[Opening Dataset records section]

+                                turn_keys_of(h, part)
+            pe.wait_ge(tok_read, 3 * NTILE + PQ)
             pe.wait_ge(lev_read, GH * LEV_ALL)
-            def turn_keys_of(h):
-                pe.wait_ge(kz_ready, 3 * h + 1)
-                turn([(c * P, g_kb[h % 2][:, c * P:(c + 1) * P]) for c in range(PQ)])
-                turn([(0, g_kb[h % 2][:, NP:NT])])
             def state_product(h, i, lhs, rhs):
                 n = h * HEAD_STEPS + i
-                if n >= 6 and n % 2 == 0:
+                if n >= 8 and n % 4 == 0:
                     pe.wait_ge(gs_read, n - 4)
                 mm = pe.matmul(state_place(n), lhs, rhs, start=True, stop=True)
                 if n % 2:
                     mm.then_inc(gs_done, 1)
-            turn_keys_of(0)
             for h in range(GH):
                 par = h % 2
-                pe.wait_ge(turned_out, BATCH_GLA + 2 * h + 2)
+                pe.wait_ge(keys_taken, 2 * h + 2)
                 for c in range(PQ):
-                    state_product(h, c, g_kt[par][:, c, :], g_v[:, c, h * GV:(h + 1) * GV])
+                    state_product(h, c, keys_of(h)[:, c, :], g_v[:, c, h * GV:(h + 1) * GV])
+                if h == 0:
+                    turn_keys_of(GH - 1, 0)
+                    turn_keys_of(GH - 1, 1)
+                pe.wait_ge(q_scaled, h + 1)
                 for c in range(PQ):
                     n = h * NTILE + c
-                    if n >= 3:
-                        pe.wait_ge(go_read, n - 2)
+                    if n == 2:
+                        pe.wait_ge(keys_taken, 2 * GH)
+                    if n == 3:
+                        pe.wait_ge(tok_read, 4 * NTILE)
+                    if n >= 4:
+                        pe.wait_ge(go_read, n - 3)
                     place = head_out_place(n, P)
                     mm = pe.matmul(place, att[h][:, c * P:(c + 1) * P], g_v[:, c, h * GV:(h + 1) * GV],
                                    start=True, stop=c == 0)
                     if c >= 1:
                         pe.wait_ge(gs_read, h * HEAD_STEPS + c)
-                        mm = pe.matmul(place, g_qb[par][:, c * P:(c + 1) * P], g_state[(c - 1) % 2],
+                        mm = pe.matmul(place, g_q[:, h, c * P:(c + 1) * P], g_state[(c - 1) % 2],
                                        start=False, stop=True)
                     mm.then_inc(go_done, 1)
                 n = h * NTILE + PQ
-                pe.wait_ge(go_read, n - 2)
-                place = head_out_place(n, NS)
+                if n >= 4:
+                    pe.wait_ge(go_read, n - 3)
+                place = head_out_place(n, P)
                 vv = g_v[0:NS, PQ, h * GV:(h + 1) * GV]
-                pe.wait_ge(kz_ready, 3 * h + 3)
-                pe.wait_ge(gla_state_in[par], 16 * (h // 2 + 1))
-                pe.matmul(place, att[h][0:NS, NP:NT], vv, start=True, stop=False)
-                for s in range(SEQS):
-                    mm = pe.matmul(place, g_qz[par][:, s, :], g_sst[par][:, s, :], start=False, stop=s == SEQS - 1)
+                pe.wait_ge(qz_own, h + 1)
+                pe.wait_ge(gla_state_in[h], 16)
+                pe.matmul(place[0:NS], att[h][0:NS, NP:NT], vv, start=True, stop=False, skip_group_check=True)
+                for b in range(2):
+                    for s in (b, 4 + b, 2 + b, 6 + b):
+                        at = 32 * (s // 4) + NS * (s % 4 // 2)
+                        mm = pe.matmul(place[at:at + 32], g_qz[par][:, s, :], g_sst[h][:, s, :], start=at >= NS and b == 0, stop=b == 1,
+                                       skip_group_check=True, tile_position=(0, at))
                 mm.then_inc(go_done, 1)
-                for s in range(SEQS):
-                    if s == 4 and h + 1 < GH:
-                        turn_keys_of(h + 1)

[Closing Dataset records section]

Task requirements
List every line from the entries above in which "range" appears.

Solution for this problem
-                turn([(c * P, g_kb[h % 2][:, c * P:(c + 1) * P]) for c in range(PQ)])
             for h in range(GH):
                 for c in range(PQ):
                 for c in range(PQ):
-                for s in range(SEQS):
+                for b in range(2):
-                for s in range(SEQS):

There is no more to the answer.